## Exercise objective
Find each line below containing the word "rearrange" and copy it.

## Dataset records

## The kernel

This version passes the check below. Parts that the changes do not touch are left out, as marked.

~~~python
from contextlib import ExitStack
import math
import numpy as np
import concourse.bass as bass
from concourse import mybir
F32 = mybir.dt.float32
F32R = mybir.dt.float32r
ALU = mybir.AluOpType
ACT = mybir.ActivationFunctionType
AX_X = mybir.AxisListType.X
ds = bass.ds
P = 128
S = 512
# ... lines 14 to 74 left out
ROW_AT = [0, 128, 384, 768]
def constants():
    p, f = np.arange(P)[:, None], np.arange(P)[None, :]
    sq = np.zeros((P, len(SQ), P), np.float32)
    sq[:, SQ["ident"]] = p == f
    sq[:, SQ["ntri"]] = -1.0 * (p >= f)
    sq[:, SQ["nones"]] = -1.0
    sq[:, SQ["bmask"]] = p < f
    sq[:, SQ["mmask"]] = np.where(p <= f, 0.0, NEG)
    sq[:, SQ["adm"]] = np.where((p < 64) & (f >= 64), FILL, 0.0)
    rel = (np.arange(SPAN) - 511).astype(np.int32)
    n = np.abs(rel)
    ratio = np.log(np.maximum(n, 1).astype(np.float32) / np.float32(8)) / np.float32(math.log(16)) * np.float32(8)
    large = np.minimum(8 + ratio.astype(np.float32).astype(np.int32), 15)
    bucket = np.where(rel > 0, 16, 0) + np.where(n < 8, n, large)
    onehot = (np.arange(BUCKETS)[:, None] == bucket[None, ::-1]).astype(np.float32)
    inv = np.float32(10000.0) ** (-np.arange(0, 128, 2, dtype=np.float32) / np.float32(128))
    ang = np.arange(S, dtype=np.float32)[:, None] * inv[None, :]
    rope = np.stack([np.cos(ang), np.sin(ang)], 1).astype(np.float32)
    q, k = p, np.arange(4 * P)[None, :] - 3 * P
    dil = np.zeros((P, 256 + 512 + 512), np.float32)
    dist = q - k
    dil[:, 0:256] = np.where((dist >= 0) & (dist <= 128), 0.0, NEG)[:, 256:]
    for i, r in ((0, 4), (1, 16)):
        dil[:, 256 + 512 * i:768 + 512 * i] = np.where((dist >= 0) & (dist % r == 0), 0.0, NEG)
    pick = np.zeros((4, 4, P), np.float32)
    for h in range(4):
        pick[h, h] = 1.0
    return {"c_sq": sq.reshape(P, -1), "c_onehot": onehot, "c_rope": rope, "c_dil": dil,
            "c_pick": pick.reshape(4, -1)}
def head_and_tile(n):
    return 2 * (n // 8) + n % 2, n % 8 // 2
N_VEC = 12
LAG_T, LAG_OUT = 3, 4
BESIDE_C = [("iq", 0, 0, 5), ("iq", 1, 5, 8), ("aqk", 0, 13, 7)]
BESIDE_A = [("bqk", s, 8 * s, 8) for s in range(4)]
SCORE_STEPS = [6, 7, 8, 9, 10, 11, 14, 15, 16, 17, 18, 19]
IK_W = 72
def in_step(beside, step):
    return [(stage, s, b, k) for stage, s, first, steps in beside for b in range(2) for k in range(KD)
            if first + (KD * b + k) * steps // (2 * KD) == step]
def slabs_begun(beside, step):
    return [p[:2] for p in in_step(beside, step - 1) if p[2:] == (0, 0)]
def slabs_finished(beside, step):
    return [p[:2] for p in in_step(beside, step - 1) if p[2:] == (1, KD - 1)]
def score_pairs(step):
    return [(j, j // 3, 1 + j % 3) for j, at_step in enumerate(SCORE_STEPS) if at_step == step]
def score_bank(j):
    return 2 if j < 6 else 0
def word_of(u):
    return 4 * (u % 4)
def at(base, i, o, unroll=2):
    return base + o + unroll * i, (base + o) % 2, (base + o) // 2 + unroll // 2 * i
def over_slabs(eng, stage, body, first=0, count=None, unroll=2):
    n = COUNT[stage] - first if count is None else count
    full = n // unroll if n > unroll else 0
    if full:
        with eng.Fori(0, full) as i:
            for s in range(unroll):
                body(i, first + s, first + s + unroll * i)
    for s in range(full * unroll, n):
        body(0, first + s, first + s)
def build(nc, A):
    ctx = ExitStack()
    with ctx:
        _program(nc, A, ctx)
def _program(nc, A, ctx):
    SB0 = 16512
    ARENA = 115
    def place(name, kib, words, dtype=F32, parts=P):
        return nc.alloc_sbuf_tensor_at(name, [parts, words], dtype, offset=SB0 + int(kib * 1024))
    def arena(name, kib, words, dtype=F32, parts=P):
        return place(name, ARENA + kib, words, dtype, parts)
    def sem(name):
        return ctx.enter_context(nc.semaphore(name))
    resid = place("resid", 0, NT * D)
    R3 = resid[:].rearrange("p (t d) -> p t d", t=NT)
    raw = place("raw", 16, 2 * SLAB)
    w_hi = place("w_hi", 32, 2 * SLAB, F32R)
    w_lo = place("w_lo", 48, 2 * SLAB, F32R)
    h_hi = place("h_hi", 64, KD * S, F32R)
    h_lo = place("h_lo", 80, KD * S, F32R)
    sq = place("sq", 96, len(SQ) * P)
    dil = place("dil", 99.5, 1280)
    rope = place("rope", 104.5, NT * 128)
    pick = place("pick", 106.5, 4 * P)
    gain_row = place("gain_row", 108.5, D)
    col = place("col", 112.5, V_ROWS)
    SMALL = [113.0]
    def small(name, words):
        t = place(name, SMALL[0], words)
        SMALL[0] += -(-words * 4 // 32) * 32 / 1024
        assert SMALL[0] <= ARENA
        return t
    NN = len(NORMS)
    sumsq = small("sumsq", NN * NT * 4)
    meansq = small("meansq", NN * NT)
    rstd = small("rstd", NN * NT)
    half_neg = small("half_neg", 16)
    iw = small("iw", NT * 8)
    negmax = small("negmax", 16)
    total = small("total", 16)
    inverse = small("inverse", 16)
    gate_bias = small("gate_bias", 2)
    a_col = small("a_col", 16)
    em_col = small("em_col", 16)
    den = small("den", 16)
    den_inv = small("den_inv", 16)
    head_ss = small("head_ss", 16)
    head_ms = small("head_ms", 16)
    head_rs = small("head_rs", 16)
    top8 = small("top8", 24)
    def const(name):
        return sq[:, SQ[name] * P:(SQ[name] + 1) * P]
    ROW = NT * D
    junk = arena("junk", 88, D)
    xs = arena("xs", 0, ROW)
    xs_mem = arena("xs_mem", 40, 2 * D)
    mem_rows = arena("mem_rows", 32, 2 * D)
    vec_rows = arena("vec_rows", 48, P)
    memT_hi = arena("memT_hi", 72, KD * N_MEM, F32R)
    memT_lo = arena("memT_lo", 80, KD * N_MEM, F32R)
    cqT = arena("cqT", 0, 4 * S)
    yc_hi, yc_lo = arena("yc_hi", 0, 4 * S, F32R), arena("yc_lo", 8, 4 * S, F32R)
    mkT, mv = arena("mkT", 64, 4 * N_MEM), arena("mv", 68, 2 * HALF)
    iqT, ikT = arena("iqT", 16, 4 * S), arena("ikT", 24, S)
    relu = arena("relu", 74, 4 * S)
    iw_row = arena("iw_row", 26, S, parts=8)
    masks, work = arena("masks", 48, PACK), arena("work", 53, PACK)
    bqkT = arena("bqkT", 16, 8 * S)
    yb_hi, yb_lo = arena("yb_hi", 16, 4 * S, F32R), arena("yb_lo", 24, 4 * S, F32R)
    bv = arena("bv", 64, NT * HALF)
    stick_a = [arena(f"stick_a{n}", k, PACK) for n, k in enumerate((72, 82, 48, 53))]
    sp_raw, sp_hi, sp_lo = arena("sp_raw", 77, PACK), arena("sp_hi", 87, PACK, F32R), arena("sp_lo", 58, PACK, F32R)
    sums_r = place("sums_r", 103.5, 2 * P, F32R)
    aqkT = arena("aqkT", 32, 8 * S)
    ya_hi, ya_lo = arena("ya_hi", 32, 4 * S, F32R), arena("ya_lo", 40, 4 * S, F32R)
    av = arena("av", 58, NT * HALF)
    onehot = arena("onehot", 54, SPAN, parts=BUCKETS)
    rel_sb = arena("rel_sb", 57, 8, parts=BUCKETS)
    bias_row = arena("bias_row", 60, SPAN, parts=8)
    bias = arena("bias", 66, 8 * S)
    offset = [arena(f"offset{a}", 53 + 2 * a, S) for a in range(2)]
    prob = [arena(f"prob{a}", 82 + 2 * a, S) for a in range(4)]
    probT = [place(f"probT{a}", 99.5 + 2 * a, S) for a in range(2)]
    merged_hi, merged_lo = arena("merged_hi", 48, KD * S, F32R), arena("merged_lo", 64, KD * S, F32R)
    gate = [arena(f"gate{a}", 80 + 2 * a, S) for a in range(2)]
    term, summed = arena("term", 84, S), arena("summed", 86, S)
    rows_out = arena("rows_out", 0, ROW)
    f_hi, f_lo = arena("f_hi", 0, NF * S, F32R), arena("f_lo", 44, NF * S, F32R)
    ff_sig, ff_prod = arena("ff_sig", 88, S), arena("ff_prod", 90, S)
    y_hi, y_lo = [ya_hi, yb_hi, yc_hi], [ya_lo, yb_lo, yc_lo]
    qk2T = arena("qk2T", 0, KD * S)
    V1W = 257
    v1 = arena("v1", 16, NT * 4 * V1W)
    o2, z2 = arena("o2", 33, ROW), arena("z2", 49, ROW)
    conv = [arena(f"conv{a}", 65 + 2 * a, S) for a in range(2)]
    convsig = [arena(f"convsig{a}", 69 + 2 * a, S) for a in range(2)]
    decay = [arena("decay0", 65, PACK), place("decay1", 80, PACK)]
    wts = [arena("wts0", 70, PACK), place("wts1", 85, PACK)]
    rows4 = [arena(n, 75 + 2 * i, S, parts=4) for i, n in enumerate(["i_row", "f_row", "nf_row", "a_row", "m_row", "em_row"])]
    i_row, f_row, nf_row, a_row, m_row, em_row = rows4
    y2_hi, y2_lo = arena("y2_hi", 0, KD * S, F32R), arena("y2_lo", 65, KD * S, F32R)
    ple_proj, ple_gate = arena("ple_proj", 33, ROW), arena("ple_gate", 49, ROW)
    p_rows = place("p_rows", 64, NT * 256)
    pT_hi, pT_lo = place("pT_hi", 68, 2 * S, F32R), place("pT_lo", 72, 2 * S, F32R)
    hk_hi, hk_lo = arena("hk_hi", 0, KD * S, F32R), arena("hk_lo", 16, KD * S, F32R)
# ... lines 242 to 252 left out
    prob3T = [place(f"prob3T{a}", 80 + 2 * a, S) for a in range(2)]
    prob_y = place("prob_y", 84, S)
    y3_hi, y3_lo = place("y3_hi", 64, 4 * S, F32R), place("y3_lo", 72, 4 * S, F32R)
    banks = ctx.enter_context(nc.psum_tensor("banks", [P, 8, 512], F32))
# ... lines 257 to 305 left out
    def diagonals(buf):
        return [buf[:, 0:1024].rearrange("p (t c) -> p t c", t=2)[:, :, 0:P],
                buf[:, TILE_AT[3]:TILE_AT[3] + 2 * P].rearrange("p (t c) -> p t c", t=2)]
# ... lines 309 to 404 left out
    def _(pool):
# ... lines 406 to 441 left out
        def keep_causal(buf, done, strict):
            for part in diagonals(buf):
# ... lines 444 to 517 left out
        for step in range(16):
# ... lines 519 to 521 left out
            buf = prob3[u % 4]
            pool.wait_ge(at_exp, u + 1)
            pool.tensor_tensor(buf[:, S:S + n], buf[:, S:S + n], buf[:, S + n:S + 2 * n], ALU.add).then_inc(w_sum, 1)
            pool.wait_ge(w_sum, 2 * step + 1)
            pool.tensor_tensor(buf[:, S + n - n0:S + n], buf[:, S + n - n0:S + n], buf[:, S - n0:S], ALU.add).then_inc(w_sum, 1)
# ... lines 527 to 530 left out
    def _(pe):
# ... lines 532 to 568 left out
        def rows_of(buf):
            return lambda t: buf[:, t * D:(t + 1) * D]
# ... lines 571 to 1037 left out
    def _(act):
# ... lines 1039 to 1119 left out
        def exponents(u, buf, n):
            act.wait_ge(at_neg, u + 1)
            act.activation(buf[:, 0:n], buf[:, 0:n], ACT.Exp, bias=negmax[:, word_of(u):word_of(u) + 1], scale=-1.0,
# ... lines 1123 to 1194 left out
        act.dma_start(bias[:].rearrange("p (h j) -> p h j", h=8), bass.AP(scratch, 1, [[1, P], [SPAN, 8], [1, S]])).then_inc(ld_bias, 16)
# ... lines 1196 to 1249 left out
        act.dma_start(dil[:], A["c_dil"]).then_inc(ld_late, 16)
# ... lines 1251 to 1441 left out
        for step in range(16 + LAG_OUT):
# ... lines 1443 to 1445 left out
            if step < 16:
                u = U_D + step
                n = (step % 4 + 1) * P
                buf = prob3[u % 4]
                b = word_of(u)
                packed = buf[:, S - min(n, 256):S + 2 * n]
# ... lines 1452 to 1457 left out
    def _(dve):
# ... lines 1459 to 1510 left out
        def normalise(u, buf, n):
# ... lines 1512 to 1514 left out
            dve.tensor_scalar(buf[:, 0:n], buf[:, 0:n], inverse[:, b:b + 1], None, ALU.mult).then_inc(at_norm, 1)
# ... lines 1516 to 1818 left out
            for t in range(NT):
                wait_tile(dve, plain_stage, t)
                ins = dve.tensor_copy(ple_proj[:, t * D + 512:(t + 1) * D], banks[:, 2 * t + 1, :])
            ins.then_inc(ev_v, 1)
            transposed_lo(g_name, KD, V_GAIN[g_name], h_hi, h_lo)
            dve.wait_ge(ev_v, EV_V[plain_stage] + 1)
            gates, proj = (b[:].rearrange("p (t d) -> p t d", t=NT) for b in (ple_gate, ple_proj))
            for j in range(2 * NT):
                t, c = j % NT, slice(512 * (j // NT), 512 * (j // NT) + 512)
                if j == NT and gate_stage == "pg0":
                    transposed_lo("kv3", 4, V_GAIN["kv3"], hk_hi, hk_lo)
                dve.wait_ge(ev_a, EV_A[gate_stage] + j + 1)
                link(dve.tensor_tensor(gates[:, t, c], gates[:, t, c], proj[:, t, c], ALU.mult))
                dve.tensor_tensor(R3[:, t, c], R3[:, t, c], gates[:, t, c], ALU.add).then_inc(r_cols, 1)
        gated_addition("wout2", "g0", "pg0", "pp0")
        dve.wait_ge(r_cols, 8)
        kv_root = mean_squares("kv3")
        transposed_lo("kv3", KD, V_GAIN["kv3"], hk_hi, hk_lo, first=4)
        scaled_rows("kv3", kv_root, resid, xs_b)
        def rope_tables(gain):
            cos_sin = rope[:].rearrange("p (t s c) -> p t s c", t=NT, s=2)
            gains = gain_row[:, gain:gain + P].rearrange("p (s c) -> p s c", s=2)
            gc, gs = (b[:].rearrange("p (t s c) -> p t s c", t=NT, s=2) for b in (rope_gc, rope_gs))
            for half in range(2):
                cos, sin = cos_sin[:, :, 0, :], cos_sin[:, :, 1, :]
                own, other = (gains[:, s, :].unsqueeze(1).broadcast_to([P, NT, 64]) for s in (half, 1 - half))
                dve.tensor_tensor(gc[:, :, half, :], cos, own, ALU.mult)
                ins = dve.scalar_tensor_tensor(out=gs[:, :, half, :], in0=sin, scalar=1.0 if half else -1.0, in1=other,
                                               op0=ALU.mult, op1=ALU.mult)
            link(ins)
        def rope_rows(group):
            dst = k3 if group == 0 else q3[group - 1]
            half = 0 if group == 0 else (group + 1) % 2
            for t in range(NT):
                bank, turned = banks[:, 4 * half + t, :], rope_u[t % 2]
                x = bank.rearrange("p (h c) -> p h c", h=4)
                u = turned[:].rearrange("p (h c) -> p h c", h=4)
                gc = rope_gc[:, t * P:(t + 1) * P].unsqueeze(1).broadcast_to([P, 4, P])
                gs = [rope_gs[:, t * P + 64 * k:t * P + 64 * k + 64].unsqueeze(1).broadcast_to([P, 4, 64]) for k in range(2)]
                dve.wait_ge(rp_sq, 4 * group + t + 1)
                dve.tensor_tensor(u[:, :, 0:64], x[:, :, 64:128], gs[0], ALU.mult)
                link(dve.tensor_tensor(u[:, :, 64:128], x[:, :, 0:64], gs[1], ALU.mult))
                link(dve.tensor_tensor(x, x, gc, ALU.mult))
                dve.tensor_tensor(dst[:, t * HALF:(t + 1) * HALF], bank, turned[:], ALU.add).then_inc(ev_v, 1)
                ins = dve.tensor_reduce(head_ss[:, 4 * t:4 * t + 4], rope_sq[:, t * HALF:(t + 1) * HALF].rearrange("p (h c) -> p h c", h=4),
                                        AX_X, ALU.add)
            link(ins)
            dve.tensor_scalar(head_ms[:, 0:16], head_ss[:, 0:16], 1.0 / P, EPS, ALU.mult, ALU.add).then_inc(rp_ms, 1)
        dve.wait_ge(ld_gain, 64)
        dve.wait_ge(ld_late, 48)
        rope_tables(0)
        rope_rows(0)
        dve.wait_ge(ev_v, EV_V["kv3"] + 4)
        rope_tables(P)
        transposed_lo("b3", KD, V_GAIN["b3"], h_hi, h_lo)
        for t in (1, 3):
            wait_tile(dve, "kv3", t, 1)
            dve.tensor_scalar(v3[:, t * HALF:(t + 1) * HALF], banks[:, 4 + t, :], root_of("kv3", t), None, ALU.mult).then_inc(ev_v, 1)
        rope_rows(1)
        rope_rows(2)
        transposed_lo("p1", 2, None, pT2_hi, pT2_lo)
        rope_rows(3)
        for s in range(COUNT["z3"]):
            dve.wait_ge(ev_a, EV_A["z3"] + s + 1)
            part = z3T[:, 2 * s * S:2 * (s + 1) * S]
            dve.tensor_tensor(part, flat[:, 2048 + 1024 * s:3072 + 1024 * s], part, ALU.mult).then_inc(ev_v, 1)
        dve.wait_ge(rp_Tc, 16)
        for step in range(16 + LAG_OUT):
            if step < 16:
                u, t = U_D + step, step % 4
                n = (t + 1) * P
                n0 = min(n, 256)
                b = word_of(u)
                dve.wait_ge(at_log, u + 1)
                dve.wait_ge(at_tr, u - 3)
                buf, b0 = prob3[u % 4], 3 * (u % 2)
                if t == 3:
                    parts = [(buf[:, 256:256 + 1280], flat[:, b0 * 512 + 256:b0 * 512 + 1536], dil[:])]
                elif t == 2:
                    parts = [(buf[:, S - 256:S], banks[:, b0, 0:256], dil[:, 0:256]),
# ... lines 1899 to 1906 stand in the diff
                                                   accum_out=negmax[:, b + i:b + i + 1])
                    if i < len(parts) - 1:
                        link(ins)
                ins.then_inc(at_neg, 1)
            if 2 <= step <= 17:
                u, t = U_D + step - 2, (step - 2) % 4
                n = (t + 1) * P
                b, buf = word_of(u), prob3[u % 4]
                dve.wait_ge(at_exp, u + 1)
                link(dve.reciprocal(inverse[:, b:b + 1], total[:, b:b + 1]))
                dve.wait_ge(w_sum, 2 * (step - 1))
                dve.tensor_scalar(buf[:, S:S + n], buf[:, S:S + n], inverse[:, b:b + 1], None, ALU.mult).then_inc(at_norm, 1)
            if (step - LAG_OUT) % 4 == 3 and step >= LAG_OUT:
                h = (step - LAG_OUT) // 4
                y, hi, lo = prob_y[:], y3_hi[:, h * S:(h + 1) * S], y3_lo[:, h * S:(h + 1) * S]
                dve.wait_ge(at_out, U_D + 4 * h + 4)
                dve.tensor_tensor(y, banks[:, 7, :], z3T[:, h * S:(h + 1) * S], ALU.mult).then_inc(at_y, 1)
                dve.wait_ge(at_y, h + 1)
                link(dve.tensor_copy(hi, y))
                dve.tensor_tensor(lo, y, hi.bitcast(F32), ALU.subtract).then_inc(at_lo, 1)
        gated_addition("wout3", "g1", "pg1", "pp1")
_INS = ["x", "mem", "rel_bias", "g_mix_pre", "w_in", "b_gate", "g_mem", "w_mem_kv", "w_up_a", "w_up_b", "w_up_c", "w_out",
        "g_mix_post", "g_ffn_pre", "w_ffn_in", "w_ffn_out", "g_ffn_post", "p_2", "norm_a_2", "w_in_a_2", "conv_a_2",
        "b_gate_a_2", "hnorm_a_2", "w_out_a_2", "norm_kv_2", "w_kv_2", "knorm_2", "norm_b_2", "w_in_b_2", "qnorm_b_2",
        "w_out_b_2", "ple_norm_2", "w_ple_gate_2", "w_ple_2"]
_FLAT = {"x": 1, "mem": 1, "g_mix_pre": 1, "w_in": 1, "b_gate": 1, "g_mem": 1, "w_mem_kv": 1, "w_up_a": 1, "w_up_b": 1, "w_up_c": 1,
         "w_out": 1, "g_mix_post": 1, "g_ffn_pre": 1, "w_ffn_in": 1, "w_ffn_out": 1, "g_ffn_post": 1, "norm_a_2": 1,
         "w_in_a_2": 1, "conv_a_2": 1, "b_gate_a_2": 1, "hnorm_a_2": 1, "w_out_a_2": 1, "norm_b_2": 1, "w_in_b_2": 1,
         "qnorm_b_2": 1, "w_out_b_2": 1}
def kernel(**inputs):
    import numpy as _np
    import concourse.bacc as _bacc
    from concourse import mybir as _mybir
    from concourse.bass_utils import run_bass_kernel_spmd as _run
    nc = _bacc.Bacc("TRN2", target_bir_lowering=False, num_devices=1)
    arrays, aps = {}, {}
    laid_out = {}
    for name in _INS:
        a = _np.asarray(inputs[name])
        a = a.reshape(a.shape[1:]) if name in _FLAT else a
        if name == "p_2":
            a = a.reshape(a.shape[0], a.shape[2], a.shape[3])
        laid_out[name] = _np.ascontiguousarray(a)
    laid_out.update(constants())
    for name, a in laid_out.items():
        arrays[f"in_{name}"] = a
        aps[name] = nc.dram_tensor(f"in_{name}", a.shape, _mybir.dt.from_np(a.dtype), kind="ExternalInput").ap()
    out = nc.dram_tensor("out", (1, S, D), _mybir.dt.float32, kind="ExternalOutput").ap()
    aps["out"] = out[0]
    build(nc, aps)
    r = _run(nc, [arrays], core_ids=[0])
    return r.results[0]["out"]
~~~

## Output of the task
    R3 = resid[:].rearrange("p (t d) -> p t d", t=NT)
        return [buf[:, 0:1024].rearrange("p (t c) -> p t c", t=2)[:, :, 0:P],
                buf[:, TILE_AT[3]:TILE_AT[3] + 2 * P].rearrange("p (t c) -> p t c", t=2)]
        act.dma_start(bias[:].rearrange("p (h j) -> p h j", h=8), bass.AP(scratch, 1, [[1, P], [SPAN, 8], [1, S]])).then_inc(ld_bias, 16)
            gates, proj = (b[:].rearrange("p (t d) -> p t d", t=NT) for b in (ple_gate, ple_proj))
            cos_sin = rope[:].rearrange("p (t s c) -> p t s c", t=NT, s=2)
            gains = gain_row[:, gain:gain + P].rearrange("p (s c) -> p s c", s=2)
            gc, gs = (b[:].rearrange("p (t s c) -> p t s c", t=NT, s=2) for b in (rope_gc, rope_gs))
                x = bank.rearrange("p (h c) -> p h c", h=4)
                u = turned[:].rearrange("p (h c) -> p h c", h=4)
                ins = dve.tensor_reduce(head_ss[:, 4 * t:4 * t + 4], rope_sq[:, t * HALF:(t + 1) * HALF].rearrange("p (h c) -> p h c", h=4),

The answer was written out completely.